_What needs to be done:_ Below are the records; collect from them each line containing the string "goes".
————
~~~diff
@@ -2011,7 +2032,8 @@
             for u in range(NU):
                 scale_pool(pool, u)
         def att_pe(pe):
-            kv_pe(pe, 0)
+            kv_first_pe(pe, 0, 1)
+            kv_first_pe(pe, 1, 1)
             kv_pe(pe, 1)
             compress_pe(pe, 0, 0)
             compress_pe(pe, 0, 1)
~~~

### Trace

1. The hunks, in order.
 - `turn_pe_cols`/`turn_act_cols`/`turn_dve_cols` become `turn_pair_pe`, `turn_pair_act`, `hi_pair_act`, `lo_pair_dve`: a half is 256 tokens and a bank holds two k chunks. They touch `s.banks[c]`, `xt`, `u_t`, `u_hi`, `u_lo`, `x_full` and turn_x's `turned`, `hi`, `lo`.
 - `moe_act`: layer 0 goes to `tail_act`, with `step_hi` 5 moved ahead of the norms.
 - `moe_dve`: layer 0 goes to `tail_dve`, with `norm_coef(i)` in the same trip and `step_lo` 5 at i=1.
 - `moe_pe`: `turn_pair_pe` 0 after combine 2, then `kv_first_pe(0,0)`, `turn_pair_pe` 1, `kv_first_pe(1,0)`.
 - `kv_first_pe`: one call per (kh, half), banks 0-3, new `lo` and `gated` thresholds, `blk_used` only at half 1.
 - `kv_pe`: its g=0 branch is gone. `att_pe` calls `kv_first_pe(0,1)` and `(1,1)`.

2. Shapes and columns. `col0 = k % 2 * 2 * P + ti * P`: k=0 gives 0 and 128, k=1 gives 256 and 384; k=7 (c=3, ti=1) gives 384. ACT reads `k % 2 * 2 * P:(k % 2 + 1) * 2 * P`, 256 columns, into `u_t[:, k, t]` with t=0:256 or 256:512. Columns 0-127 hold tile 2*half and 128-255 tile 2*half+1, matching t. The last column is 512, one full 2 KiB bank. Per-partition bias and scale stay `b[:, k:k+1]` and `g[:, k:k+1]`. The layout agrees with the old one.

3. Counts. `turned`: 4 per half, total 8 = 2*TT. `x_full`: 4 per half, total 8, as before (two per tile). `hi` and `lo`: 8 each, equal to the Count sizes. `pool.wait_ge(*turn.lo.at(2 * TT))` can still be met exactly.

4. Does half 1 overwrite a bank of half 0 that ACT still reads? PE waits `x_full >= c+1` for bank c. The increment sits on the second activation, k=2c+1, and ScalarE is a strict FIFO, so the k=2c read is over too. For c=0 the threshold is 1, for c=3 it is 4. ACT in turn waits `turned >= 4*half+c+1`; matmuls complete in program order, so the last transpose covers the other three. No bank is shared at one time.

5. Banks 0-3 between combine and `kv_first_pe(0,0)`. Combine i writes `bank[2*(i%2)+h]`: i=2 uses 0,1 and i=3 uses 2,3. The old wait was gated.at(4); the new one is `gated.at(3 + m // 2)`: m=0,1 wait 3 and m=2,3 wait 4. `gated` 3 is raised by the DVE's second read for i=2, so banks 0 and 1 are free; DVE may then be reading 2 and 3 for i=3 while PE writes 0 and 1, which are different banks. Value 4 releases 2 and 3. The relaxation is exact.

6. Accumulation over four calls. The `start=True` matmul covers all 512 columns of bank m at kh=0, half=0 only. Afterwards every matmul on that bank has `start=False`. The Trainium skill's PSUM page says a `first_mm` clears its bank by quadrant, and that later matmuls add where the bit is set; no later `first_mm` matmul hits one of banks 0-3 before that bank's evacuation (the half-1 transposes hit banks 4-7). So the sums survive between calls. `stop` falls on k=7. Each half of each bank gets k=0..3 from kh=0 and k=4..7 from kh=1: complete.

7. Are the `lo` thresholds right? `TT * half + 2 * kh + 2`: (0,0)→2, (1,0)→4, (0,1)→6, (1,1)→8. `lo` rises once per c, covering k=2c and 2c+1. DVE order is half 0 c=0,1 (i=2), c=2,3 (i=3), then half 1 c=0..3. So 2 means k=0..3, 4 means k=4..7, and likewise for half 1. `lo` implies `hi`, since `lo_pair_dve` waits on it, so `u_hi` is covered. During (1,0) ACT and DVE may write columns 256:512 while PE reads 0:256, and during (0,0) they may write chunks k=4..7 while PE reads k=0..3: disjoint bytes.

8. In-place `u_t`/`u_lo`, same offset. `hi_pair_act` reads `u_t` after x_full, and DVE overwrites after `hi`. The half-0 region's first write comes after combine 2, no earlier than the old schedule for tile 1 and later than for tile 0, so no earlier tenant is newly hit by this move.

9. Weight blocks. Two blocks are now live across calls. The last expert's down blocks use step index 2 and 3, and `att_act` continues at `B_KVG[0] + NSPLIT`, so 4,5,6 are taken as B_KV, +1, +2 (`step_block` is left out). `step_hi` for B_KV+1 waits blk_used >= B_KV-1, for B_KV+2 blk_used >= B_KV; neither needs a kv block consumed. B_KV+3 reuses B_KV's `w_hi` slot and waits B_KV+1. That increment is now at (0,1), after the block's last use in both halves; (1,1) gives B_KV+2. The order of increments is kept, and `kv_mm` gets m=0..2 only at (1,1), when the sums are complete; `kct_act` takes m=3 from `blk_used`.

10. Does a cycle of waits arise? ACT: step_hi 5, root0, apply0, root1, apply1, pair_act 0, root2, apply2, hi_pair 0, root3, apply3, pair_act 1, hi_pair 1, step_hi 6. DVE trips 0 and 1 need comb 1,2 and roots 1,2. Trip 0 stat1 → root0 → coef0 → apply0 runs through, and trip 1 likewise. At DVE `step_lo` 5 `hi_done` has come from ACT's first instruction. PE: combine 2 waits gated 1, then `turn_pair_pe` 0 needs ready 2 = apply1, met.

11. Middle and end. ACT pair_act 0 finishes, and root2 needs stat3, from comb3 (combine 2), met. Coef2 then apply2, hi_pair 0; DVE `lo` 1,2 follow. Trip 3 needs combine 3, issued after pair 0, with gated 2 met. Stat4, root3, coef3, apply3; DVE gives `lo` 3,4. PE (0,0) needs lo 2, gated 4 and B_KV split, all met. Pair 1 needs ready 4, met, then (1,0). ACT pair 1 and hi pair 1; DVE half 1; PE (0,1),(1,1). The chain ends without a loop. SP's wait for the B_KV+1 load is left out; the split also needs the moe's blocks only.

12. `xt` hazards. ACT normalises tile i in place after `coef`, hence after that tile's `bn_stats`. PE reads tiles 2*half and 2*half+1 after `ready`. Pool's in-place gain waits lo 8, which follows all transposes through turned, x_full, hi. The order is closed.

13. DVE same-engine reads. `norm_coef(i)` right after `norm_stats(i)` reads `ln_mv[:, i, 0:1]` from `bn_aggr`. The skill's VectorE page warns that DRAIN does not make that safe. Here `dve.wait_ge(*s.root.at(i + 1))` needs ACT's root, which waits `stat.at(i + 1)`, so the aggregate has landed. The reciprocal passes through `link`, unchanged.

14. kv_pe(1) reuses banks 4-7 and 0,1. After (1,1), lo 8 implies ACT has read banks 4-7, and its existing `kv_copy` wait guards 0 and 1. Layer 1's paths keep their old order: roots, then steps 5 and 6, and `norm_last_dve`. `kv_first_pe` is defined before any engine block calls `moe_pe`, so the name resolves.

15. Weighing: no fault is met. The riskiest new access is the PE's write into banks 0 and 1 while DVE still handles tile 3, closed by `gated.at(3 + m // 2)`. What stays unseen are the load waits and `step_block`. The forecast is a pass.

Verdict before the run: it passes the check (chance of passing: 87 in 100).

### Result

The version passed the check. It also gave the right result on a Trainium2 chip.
————
_Output for this exercise:_
 - `moe_act`: layer 0 goes to `tail_act`, with `step_hi` 5 moved ahead of the norms.
 - `moe_dve`: layer 0 goes to `tail_dve`, with `norm_coef(i)` in the same trip and `step_lo` 5 at i=1.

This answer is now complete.